TASK INSTRUCTIONS - Could you filter the records below down to the lines that include the word "turns"?

++++++

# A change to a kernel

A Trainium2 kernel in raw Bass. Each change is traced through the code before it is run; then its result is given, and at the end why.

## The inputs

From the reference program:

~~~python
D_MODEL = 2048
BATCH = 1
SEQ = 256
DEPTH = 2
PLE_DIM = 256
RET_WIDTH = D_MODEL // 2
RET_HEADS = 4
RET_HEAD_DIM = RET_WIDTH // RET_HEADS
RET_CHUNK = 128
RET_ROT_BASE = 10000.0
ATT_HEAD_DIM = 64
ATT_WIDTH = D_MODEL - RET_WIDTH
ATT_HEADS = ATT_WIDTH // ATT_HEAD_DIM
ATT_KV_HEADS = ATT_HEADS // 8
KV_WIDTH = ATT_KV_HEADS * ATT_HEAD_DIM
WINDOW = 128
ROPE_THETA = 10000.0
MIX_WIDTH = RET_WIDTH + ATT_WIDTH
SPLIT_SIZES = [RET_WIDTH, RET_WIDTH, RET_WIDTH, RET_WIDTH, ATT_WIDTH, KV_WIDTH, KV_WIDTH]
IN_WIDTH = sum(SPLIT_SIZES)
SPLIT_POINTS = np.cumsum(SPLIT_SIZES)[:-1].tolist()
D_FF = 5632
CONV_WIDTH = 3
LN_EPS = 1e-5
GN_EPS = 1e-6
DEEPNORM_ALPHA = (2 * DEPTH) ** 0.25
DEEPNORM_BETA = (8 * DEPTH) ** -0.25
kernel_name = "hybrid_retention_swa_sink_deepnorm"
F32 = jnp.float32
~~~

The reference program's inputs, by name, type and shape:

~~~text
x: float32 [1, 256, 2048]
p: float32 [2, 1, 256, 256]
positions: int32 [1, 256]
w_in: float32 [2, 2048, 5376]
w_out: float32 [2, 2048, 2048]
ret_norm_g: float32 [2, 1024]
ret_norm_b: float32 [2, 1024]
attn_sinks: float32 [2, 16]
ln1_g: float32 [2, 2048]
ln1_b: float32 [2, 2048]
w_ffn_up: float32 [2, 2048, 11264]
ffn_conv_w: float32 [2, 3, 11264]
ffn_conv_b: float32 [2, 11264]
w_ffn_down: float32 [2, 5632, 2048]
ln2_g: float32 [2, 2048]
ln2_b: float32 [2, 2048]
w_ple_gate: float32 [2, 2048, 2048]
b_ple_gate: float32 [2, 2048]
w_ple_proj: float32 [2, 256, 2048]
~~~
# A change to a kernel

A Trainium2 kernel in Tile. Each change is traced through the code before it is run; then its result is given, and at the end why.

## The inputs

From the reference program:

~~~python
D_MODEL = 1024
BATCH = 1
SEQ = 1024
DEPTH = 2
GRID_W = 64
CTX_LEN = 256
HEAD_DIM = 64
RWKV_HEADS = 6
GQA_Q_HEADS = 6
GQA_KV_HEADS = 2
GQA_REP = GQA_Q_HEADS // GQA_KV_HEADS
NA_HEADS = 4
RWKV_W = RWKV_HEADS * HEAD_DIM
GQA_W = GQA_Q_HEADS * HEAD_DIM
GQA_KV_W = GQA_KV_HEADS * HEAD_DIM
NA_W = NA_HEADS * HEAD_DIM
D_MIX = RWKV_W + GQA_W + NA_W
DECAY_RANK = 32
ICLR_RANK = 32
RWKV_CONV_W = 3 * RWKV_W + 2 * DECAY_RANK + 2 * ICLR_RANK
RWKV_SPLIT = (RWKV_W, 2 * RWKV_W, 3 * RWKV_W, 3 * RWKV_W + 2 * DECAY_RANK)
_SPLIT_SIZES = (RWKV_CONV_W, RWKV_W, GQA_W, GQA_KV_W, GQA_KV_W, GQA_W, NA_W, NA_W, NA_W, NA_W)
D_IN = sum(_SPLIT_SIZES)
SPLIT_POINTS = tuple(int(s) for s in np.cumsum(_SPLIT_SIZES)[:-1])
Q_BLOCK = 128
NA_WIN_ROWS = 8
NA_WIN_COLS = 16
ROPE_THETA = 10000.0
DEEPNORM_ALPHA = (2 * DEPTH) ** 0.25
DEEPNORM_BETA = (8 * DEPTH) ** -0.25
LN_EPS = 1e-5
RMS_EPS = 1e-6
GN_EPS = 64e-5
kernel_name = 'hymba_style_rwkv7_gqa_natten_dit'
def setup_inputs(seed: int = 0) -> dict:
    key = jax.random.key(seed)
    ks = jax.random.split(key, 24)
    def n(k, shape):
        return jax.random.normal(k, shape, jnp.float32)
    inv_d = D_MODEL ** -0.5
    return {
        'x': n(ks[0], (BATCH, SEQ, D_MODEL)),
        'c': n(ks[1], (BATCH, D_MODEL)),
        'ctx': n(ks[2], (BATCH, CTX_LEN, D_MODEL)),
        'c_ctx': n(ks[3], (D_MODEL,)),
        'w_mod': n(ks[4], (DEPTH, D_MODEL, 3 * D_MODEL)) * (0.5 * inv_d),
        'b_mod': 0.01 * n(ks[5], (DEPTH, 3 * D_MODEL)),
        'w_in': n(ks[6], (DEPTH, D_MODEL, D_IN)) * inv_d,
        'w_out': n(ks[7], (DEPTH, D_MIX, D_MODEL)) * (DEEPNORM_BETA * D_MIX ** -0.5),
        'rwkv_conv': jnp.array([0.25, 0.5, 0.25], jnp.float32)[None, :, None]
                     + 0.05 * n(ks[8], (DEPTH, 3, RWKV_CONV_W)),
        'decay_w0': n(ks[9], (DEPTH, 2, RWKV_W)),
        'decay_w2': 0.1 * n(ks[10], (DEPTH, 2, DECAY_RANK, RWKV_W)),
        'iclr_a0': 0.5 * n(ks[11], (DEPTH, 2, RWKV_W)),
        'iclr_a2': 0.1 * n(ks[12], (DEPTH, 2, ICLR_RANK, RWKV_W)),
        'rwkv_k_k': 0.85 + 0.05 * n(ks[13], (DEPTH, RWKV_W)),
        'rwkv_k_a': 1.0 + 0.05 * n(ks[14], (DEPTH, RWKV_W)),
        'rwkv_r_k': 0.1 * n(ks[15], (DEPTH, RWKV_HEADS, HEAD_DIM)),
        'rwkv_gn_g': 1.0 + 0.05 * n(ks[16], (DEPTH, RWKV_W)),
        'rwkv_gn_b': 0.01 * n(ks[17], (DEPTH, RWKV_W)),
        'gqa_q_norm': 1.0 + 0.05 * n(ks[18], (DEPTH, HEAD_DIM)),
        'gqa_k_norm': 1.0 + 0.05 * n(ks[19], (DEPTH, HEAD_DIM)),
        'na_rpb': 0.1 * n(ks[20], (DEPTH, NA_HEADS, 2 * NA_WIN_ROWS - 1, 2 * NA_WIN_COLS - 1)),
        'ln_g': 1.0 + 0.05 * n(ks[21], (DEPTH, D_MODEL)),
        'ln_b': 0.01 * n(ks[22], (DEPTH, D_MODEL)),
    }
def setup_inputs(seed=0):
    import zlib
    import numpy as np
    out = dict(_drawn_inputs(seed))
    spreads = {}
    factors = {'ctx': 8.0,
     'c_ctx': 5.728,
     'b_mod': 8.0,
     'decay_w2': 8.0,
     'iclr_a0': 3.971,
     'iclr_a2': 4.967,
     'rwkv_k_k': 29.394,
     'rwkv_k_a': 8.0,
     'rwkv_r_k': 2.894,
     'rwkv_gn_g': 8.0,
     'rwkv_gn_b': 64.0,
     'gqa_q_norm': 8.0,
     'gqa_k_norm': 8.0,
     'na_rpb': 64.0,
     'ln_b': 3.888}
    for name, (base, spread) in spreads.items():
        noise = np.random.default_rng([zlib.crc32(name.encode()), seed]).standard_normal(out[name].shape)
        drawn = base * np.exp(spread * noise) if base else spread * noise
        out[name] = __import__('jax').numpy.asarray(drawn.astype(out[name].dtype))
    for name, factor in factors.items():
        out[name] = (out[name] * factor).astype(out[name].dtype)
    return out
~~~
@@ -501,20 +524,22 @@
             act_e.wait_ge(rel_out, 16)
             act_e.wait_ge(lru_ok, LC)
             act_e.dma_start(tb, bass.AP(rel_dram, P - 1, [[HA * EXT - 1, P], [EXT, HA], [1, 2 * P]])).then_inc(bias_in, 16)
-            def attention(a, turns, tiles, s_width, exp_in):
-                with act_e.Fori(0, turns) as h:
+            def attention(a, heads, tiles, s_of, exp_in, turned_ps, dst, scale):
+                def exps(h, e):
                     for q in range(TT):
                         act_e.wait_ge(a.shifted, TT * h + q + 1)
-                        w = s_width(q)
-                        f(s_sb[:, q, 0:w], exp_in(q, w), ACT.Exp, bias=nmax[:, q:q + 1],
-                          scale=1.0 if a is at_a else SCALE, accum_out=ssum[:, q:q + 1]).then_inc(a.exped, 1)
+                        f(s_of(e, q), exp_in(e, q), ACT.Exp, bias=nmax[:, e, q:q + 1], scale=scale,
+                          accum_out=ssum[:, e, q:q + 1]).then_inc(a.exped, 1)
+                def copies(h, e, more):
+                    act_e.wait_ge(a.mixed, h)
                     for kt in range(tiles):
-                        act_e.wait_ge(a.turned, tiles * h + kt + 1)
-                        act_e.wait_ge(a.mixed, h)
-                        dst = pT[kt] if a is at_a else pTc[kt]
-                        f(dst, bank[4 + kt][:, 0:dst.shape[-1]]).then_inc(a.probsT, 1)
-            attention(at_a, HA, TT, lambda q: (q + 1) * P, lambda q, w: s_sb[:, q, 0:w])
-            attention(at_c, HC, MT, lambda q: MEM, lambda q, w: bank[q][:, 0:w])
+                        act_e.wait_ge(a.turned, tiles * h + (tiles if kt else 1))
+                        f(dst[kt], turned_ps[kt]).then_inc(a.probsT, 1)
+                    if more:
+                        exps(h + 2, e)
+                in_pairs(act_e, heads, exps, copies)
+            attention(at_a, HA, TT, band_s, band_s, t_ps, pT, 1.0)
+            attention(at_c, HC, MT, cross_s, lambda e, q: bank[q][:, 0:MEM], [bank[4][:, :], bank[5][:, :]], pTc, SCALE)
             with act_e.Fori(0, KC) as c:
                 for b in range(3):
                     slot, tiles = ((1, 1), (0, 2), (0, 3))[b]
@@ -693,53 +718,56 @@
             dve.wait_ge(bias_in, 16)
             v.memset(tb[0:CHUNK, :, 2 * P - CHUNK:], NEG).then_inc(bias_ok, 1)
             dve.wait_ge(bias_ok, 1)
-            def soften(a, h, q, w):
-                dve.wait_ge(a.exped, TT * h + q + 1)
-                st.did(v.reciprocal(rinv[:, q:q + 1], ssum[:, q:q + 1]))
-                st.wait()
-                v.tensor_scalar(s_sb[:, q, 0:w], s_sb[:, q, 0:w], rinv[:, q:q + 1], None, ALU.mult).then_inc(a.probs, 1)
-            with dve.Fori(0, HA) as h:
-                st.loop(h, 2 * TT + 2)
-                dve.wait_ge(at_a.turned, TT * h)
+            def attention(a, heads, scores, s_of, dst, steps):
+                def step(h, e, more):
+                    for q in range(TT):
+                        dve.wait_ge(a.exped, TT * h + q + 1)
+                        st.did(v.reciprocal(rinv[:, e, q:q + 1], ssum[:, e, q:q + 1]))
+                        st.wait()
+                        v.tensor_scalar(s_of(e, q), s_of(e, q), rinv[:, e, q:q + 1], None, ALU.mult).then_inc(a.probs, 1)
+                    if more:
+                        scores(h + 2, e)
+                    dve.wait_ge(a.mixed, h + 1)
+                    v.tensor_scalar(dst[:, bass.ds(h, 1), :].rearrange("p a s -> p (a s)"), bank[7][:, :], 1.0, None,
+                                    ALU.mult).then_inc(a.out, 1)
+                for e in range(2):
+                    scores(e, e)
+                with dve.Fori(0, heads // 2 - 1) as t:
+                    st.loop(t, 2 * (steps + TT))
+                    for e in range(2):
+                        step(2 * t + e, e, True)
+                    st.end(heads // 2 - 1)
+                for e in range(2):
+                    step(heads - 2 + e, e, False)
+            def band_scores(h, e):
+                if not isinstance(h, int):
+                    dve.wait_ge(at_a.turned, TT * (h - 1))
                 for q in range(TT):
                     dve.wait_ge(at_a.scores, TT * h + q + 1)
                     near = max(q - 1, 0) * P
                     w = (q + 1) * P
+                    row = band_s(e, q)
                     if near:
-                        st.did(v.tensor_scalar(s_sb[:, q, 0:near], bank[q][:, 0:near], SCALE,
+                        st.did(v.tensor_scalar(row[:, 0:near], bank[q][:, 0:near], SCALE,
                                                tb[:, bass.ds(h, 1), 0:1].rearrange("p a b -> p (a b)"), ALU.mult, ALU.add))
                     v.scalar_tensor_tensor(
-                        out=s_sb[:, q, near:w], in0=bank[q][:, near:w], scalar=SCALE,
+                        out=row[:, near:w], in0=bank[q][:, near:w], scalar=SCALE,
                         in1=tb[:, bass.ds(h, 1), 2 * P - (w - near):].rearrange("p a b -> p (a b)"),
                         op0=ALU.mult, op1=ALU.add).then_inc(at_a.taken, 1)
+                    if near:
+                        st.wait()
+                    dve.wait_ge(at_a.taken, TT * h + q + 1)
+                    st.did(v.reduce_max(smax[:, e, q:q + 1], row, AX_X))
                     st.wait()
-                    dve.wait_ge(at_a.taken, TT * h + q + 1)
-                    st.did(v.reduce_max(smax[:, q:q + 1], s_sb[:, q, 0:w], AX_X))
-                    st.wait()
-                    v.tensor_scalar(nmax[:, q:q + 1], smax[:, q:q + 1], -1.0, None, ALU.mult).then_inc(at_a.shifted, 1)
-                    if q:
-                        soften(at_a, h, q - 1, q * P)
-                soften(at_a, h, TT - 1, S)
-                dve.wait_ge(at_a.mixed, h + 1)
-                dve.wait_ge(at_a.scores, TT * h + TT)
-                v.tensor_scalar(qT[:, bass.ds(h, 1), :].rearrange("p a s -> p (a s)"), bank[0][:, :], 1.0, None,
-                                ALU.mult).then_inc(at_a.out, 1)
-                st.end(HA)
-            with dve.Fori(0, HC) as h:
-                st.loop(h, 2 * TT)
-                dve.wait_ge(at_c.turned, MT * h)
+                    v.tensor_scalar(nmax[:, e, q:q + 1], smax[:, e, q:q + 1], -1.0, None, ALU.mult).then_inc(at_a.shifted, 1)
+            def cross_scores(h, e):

++++++

YOUR RESPONSE -
-            def attention(a, turns, tiles, s_width, exp_in):
-                with act_e.Fori(0, turns) as h:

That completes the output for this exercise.